▶ [WHAT YOU NEED TO DO]:
Please repeat the lines below, exactly and only, from the one that holds "IN_OFFSETS = tuple(int(v)" through the one that holds "N_KV_HEADS = max(N_Q_HEADS // 4, 1)".

(SOURCE MATERIAL begins)

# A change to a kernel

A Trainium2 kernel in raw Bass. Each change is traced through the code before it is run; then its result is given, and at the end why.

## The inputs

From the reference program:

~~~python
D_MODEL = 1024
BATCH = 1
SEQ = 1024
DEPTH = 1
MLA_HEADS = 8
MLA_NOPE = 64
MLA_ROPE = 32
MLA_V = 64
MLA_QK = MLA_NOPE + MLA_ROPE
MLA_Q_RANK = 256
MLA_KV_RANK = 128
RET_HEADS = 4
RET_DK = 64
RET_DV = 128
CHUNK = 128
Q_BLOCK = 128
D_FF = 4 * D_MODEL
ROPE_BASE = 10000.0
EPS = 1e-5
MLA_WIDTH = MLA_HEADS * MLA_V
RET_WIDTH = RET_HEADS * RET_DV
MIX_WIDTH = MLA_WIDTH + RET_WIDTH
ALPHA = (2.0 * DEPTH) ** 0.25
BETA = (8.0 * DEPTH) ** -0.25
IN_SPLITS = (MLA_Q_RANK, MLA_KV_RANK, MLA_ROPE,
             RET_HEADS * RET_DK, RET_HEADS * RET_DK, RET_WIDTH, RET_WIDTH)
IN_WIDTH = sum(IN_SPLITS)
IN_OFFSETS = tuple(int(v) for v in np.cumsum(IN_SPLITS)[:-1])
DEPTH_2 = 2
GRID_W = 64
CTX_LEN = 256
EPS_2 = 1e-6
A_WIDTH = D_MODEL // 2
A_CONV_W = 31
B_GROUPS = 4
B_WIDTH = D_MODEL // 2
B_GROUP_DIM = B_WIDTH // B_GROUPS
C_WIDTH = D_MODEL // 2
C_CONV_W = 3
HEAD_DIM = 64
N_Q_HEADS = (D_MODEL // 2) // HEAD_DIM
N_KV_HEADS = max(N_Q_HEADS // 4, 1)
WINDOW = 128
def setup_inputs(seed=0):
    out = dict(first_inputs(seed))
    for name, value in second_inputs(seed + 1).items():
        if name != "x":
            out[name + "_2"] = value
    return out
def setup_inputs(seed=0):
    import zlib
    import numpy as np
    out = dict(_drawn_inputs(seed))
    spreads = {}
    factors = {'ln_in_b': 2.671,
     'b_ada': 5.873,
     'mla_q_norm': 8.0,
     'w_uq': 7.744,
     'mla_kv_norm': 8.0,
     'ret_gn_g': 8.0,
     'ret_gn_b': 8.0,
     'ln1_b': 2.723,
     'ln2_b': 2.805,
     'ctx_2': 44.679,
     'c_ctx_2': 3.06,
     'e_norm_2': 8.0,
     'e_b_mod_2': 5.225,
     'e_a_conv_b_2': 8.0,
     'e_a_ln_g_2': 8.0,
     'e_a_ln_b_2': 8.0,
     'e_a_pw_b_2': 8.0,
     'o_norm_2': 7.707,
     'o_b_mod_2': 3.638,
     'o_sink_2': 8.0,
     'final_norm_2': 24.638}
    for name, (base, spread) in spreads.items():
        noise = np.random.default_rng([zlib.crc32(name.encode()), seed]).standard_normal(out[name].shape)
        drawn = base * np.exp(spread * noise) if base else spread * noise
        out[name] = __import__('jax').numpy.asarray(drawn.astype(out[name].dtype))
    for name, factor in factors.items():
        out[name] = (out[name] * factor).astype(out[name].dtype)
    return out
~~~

(SOURCE MATERIAL ends)

▶ [TASK RESPONSE]:
IN_OFFSETS = tuple(int(v) for v in np.cumsum(IN_SPLITS)[:-1])
DEPTH_2 = 2
GRID_W = 64
CTX_LEN = 256
EPS_2 = 1e-6
A_WIDTH = D_MODEL // 2
A_CONV_W = 31
B_GROUPS = 4
B_WIDTH = D_MODEL // 2
B_GROUP_DIM = B_WIDTH // B_GROUPS
C_WIDTH = D_MODEL // 2
C_CONV_W = 3
HEAD_DIM = 64
N_Q_HEADS = (D_MODEL // 2) // HEAD_DIM
N_KV_HEADS = max(N_Q_HEADS // 4, 1)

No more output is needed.